**TASK STATEMENT:** Scan the records for "common" and copy each line that contains it.

++++ DATASET CONTENT

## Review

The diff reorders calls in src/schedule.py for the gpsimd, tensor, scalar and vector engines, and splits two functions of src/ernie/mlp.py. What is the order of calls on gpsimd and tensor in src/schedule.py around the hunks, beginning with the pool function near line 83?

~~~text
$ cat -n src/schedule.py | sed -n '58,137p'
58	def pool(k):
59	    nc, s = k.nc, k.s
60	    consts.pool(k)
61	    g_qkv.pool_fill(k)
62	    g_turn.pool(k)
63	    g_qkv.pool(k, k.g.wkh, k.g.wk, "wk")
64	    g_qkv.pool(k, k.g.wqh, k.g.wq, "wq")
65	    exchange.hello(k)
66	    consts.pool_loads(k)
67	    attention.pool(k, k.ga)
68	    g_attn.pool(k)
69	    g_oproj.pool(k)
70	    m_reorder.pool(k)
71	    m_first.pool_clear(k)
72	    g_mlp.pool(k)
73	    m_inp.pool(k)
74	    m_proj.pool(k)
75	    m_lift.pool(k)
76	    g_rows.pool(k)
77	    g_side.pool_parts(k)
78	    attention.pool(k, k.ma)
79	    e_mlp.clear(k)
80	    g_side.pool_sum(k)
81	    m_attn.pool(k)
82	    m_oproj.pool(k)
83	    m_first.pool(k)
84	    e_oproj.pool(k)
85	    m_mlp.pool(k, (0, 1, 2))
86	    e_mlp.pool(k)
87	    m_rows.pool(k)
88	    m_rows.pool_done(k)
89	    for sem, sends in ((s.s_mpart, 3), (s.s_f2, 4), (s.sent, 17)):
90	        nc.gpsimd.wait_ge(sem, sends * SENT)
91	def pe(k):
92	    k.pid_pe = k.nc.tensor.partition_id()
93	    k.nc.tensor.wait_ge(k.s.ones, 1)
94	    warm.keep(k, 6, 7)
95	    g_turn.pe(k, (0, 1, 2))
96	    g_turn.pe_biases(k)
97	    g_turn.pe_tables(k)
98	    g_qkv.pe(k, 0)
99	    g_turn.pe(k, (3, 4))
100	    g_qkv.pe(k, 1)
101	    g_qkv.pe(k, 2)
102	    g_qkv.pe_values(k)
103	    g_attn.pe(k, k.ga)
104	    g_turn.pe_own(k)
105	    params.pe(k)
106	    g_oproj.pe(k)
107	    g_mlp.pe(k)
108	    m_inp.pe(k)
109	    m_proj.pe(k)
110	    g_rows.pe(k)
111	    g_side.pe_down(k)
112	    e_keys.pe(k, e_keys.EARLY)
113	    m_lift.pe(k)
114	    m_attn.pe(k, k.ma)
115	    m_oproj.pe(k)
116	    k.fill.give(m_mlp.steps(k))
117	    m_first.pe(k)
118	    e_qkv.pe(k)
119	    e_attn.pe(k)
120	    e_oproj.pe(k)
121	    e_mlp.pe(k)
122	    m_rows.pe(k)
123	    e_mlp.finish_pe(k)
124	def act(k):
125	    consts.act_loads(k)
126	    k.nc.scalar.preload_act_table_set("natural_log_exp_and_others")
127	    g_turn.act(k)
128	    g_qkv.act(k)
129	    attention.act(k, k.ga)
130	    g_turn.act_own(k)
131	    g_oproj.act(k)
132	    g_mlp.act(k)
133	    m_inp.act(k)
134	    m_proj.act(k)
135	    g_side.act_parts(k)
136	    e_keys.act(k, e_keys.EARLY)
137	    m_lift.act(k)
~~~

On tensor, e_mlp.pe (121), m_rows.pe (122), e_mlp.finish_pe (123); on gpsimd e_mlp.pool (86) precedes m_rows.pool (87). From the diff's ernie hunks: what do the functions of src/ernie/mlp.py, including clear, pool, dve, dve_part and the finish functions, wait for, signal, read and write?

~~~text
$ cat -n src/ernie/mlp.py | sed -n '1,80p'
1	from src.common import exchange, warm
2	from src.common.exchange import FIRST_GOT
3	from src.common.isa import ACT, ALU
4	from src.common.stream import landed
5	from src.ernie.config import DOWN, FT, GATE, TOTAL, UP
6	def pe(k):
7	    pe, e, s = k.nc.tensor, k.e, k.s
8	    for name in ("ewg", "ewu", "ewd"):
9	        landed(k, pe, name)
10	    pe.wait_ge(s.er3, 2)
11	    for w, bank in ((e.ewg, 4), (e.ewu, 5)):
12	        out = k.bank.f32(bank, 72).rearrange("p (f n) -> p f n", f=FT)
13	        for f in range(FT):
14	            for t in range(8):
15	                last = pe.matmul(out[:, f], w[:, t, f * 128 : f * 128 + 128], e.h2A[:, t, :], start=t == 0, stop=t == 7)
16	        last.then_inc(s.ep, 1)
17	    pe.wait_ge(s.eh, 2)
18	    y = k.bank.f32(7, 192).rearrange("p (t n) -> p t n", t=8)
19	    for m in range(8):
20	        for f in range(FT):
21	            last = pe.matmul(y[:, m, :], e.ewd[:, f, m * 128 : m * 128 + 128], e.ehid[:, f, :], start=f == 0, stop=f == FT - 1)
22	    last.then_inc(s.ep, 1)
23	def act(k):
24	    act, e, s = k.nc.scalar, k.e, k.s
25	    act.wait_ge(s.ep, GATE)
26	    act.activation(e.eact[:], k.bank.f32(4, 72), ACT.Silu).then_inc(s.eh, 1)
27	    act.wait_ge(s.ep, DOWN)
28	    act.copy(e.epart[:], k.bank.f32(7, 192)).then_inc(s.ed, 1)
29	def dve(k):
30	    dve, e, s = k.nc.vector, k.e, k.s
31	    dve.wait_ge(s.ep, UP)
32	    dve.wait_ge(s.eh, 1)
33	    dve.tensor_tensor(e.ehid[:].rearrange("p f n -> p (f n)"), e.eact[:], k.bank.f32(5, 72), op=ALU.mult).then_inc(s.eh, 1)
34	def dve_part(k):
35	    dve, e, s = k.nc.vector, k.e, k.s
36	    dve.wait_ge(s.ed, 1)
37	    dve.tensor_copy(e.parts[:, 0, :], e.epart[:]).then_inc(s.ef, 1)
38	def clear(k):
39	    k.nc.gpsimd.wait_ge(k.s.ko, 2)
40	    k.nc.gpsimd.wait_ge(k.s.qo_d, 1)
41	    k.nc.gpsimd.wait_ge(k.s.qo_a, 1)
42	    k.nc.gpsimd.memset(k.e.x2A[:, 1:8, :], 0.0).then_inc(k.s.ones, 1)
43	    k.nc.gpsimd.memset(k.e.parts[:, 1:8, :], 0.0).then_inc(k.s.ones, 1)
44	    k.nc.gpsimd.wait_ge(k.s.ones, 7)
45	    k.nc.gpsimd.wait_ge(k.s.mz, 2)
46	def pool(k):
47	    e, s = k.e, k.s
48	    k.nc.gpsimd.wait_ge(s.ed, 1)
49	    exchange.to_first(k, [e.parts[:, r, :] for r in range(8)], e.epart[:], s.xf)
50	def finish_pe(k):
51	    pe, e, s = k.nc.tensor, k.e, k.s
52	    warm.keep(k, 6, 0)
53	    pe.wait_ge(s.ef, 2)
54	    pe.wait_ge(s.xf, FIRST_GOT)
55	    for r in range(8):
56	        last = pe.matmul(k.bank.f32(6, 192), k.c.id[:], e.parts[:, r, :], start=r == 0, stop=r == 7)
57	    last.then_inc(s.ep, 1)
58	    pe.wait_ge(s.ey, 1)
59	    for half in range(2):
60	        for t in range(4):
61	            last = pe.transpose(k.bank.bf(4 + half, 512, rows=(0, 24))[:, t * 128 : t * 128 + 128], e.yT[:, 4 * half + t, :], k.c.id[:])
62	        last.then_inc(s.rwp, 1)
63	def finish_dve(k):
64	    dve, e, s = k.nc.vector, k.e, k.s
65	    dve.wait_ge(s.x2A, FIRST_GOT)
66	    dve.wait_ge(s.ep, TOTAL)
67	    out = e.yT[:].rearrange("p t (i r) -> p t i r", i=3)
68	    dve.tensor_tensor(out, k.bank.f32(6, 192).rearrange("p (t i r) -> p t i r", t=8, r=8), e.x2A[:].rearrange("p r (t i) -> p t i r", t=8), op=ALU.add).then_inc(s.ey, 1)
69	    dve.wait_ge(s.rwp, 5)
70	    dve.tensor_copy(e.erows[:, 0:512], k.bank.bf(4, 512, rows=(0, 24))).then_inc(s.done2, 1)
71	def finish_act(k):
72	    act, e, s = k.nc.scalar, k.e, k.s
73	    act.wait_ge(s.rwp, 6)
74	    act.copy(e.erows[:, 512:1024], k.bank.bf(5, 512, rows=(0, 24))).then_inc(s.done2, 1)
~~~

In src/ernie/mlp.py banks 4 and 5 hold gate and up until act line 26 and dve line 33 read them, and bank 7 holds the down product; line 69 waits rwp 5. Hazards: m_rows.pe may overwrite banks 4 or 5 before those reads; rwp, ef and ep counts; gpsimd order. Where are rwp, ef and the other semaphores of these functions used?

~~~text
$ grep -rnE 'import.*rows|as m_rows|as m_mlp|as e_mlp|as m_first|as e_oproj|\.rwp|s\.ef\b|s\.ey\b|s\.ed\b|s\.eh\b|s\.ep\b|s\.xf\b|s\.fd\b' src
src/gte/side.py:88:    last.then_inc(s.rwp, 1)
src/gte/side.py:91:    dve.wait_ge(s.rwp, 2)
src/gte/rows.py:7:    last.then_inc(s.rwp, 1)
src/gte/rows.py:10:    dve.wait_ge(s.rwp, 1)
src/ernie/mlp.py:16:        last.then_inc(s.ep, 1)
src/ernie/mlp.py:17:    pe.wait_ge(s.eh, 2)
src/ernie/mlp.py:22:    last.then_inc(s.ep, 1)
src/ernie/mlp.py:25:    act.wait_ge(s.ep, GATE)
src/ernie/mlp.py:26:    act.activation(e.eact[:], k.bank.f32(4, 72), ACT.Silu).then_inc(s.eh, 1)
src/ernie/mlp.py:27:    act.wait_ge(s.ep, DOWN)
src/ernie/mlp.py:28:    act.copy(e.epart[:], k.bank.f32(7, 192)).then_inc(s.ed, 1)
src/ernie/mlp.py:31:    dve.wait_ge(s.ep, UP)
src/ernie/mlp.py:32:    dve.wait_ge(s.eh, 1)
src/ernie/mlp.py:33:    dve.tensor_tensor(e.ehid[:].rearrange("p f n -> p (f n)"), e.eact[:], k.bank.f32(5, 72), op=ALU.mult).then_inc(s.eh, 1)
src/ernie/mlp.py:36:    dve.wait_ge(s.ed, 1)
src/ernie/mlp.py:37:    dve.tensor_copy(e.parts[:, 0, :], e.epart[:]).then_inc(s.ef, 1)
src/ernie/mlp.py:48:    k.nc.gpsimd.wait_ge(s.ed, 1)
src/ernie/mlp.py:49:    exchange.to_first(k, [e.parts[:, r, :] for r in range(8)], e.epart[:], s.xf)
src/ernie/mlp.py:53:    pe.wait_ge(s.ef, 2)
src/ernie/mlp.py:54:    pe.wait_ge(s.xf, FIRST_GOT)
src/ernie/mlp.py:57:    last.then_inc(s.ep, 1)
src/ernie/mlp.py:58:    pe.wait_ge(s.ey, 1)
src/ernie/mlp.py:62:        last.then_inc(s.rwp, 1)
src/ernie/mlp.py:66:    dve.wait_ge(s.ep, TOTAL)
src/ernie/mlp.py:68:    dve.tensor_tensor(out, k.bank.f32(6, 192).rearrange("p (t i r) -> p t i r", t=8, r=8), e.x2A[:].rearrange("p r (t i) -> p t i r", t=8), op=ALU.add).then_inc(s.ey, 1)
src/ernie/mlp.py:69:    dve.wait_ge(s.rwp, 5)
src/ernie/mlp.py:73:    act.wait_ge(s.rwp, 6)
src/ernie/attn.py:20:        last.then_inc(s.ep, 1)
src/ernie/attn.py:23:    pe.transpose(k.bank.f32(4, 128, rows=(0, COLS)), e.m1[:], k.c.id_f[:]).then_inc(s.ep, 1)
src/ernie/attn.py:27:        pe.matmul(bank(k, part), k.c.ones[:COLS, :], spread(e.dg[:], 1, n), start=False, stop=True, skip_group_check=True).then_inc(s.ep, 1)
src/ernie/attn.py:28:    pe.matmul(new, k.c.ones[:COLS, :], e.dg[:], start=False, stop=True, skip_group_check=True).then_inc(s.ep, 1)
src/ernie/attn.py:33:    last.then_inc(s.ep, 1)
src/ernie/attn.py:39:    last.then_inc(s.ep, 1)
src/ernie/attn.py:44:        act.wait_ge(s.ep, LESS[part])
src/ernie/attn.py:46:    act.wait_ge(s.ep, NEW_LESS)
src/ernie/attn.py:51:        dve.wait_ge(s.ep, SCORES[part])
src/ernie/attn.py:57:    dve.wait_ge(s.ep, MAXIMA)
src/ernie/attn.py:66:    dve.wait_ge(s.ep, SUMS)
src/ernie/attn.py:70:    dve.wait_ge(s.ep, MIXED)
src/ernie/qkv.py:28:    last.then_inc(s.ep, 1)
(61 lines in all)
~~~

++++++++

**COMPLETED TASK:**
1	from src.common import exchange, warm
2	from src.common.exchange import FIRST_GOT
3	from src.common.isa import ACT, ALU
4	from src.common.stream import landed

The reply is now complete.